**Task to carry out**
Using the entries that follow, please report how many lines contain the word "heads", with no other words.

**Records provided**
________

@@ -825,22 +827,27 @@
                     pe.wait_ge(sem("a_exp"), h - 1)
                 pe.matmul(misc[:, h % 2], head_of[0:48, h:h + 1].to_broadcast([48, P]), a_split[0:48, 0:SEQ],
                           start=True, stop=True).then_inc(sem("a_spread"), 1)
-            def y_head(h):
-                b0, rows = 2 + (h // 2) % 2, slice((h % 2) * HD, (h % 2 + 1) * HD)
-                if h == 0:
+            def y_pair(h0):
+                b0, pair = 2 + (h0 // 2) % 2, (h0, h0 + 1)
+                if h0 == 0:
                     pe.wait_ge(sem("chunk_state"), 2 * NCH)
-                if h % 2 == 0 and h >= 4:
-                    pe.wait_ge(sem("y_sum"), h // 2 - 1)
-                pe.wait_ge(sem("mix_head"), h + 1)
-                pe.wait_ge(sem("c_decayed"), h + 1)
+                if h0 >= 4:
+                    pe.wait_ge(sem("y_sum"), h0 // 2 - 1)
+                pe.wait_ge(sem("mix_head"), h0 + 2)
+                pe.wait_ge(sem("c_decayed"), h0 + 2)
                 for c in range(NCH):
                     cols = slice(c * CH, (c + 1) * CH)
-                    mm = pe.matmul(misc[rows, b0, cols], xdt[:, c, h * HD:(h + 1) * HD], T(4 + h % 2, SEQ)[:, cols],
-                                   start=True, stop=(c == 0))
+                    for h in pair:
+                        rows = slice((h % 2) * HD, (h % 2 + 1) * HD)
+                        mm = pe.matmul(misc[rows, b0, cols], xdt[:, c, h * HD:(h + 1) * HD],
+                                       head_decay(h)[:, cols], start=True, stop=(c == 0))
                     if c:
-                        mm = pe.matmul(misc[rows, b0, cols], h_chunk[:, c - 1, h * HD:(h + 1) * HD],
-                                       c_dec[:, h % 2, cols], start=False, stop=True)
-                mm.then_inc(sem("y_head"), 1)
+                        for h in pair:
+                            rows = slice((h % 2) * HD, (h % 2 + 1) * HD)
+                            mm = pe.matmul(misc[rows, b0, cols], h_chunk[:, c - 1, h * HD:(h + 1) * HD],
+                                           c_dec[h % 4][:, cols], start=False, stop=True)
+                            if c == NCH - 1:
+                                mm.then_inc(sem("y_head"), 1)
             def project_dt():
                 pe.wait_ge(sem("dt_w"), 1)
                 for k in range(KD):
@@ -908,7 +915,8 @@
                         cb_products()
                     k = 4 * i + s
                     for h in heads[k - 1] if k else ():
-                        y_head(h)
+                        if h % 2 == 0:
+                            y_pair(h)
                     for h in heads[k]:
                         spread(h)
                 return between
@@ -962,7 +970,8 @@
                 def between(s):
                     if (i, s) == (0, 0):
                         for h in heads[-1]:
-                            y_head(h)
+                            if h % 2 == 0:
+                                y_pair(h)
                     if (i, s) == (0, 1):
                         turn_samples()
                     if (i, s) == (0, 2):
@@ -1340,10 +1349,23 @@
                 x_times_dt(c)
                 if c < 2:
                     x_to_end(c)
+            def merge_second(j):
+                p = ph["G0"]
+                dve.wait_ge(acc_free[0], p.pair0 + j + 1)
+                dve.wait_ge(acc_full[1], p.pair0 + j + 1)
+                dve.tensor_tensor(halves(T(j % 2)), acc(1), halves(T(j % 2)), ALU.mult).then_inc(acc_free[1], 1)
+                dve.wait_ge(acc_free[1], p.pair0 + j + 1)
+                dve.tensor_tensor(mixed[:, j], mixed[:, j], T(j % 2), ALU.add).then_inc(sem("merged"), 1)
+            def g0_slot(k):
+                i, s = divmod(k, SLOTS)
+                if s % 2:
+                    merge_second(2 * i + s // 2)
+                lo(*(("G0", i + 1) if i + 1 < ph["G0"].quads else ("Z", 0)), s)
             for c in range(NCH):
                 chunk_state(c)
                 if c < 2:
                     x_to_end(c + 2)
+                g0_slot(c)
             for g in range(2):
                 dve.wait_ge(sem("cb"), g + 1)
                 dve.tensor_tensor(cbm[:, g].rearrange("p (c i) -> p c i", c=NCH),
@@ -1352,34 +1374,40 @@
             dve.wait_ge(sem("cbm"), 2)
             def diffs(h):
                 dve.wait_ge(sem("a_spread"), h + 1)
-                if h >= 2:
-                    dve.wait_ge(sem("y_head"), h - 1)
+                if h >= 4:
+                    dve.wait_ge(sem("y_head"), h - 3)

________

**Exercise output**
3